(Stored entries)
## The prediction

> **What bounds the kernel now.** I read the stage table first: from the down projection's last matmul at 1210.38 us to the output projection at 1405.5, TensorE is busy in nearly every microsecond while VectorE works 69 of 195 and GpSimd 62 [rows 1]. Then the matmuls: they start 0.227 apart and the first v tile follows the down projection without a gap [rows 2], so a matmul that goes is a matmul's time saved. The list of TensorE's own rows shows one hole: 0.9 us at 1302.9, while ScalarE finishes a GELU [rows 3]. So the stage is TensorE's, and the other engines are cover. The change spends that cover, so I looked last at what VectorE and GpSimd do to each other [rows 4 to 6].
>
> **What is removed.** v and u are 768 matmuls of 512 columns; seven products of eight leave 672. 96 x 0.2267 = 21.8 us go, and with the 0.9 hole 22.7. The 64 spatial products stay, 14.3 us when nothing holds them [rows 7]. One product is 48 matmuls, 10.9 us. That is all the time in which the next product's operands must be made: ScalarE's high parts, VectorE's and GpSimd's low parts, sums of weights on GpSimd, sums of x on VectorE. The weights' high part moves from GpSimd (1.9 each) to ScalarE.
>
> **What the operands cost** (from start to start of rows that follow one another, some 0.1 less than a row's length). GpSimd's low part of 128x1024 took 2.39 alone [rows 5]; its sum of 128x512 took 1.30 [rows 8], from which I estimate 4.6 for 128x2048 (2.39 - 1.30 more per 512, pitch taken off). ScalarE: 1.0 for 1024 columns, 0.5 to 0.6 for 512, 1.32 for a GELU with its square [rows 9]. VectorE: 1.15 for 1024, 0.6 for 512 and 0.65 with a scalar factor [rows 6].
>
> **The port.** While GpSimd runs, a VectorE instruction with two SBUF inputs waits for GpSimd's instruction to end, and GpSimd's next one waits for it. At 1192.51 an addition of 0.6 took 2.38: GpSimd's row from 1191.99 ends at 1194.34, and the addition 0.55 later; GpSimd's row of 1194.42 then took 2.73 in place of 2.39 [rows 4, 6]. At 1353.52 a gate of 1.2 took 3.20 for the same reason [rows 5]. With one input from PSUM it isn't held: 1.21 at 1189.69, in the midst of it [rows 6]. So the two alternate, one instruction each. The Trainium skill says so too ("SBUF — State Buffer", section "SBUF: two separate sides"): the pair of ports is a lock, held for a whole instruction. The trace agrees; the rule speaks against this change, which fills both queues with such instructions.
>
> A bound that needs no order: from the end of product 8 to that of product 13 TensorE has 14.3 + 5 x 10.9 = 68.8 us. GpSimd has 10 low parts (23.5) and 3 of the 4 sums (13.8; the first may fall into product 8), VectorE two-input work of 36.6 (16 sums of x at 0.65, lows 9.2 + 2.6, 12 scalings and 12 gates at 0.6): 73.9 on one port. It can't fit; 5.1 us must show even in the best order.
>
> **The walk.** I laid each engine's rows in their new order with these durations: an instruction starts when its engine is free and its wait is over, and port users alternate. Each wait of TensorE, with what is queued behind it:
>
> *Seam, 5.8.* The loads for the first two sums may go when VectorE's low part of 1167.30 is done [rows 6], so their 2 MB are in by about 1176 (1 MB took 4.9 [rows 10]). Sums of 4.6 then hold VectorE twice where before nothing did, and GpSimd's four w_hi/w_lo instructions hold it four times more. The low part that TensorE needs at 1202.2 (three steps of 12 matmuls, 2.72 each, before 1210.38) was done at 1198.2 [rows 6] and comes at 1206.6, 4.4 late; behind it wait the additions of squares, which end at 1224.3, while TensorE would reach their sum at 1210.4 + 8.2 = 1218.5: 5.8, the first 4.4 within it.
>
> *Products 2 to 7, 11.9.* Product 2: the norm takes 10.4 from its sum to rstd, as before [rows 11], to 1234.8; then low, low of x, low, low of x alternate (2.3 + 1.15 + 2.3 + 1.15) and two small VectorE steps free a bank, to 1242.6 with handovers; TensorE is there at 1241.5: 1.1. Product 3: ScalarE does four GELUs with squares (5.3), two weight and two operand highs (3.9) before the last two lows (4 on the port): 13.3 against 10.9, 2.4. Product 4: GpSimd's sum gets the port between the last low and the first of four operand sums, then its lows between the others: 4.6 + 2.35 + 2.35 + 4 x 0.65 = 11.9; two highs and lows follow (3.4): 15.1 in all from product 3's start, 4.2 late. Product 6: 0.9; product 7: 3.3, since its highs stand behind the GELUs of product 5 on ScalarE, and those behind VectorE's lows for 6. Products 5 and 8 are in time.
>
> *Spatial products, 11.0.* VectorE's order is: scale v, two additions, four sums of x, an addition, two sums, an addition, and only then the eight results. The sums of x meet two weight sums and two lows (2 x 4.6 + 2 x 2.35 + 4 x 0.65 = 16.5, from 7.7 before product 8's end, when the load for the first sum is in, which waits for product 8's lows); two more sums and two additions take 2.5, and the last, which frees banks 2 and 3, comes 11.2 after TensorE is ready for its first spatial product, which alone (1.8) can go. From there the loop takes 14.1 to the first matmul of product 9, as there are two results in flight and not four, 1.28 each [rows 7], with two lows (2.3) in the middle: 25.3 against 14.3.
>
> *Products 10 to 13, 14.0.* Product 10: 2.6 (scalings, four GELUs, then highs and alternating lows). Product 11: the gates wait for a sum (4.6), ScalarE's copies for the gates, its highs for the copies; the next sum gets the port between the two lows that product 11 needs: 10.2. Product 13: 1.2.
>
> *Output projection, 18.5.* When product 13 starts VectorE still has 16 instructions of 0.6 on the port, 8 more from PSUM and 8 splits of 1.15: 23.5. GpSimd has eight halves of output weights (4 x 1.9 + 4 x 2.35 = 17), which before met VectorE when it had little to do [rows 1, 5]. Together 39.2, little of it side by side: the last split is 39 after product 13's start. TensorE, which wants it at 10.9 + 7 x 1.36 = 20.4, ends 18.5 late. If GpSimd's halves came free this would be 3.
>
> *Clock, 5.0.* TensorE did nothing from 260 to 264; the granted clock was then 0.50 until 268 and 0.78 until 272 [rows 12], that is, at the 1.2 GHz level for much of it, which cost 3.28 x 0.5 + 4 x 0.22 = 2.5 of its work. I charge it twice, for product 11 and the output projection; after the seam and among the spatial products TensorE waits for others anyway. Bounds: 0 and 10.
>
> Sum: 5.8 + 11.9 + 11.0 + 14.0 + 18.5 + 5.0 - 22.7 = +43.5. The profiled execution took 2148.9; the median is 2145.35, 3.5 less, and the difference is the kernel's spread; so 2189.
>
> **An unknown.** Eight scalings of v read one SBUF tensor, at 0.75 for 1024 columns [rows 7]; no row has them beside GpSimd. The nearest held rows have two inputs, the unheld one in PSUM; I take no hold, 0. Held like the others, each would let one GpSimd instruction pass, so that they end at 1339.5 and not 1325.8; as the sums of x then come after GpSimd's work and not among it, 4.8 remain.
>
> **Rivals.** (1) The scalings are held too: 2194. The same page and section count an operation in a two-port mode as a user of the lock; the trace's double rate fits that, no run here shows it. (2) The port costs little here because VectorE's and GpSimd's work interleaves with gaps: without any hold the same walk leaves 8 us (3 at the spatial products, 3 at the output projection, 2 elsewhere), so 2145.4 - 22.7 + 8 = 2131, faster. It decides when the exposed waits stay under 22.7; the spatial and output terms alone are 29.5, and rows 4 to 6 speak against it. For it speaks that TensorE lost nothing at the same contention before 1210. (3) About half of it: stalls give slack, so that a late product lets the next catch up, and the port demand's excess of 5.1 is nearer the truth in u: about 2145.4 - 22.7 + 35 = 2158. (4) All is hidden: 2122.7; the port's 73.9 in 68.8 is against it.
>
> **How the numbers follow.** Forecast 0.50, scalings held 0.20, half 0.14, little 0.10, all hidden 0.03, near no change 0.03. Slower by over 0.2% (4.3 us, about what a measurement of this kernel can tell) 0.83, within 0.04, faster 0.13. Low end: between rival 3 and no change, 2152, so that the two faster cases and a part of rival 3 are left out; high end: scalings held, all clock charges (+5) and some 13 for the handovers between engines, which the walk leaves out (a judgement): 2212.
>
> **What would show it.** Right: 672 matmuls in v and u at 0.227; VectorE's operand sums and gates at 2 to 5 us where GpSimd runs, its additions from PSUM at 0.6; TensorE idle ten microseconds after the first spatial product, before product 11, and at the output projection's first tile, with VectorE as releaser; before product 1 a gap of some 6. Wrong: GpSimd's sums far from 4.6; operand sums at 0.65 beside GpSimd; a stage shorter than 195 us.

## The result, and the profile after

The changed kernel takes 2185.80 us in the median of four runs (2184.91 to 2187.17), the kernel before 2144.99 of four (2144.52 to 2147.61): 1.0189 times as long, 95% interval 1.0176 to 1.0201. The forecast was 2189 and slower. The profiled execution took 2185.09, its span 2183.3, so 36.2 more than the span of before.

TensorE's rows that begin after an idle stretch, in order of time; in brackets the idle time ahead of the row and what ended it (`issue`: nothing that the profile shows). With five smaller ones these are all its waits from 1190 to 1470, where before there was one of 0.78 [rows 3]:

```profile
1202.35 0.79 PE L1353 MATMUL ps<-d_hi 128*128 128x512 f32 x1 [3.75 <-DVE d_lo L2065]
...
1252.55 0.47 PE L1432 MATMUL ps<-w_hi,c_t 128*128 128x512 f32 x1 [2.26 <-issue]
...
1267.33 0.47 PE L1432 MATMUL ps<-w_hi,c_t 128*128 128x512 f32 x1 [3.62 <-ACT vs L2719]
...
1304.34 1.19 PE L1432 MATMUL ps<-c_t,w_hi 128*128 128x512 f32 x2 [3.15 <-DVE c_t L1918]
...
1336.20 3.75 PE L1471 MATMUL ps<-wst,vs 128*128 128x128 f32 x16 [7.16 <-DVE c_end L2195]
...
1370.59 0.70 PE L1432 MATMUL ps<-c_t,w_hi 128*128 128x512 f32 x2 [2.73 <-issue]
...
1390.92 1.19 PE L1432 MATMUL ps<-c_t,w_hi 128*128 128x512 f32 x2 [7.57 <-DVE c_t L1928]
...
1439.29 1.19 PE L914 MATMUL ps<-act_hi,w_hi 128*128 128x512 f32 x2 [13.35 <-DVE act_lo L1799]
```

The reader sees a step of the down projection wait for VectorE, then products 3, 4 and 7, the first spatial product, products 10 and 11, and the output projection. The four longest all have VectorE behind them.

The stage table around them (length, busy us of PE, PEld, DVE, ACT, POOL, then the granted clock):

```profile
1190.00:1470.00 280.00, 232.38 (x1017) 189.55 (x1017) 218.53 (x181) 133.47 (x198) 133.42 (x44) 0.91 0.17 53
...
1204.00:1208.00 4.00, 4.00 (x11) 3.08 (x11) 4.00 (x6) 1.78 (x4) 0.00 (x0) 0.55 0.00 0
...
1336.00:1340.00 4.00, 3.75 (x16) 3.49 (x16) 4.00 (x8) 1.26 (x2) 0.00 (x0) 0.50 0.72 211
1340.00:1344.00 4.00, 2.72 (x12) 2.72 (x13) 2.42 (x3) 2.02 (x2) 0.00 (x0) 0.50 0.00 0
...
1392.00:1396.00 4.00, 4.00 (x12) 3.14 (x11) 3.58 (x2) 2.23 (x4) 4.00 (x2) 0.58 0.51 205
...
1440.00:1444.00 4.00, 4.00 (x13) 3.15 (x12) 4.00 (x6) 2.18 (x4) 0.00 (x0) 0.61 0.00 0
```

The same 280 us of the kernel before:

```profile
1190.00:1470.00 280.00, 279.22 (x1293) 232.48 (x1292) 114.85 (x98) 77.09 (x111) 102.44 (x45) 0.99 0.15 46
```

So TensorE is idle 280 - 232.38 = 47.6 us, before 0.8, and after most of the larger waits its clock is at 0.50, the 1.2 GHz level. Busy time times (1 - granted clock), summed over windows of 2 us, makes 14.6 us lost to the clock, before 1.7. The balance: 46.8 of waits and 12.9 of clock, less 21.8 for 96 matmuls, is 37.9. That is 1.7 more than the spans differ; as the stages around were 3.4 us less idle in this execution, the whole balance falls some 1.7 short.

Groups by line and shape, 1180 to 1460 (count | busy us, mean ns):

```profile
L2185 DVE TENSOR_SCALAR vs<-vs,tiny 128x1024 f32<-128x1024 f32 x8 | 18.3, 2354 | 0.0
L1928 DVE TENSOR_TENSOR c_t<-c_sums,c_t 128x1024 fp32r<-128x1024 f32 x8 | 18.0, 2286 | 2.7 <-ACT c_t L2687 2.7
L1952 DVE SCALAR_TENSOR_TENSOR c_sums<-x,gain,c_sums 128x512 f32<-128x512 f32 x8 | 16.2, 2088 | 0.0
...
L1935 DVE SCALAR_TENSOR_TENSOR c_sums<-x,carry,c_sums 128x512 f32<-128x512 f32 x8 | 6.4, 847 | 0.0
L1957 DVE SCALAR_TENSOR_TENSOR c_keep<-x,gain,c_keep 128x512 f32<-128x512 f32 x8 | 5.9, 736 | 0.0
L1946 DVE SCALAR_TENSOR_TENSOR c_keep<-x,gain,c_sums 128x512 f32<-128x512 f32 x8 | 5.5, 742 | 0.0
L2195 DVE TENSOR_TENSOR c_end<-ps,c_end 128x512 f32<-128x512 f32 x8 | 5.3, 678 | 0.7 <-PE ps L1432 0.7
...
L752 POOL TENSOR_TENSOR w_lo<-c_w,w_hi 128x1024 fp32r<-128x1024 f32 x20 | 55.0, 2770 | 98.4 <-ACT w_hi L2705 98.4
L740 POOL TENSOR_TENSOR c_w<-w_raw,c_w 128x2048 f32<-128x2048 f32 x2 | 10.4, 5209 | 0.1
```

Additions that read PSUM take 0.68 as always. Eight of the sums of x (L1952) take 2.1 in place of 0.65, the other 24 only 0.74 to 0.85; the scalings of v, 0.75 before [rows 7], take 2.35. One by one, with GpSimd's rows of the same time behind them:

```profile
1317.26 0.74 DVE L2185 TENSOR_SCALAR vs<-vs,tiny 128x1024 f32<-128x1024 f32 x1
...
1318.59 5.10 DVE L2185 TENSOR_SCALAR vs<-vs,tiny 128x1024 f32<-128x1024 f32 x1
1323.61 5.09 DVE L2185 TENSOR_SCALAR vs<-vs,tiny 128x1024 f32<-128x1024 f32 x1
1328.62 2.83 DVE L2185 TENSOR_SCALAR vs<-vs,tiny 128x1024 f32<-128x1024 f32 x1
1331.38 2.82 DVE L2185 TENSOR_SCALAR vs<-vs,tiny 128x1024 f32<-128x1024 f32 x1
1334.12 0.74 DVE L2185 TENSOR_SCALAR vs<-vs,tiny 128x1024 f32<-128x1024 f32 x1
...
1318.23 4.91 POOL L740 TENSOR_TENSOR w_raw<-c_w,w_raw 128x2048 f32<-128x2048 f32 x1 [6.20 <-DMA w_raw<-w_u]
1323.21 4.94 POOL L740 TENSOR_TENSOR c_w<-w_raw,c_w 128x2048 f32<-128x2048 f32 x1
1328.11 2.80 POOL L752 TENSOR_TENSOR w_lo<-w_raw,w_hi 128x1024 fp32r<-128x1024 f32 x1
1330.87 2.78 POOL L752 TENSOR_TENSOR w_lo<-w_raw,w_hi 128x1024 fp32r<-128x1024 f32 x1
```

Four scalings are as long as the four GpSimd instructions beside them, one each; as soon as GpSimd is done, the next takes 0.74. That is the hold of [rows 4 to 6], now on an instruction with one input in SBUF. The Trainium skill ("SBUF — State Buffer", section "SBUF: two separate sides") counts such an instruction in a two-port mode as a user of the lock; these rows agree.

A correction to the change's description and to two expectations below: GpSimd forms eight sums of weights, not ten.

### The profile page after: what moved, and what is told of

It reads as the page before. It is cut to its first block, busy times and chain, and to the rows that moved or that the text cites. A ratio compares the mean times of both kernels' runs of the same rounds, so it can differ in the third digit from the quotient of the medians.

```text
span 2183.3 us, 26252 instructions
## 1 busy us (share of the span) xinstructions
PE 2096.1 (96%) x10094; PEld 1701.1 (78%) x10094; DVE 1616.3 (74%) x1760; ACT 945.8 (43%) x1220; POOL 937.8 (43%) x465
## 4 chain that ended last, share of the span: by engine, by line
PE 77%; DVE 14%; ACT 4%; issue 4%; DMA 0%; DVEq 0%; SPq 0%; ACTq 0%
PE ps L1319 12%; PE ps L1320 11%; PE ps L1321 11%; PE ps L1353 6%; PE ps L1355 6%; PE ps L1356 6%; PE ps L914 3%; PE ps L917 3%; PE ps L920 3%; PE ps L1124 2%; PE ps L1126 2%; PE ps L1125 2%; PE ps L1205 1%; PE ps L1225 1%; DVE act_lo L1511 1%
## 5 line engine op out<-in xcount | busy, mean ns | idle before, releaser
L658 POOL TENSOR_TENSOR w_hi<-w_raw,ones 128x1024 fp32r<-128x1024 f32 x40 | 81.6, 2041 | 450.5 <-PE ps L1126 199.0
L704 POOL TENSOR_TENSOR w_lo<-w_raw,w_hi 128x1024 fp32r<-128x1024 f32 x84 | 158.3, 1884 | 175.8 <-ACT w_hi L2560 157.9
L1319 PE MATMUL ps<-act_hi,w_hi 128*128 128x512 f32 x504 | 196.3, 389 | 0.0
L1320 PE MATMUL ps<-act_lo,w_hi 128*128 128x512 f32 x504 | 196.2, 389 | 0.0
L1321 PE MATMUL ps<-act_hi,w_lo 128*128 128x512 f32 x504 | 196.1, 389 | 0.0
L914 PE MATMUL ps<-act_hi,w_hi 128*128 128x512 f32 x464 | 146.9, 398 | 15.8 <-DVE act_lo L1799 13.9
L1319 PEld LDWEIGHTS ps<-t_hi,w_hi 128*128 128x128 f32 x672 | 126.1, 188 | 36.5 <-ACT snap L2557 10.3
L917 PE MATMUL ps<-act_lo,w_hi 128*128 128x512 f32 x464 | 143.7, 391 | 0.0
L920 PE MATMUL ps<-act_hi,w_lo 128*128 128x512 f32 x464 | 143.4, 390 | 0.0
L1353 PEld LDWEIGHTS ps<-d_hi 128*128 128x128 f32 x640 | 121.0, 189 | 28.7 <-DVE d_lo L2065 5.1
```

Description of the task -> Say the number of lines in the entries that have the string "Trainium", and only that.

Result -> 2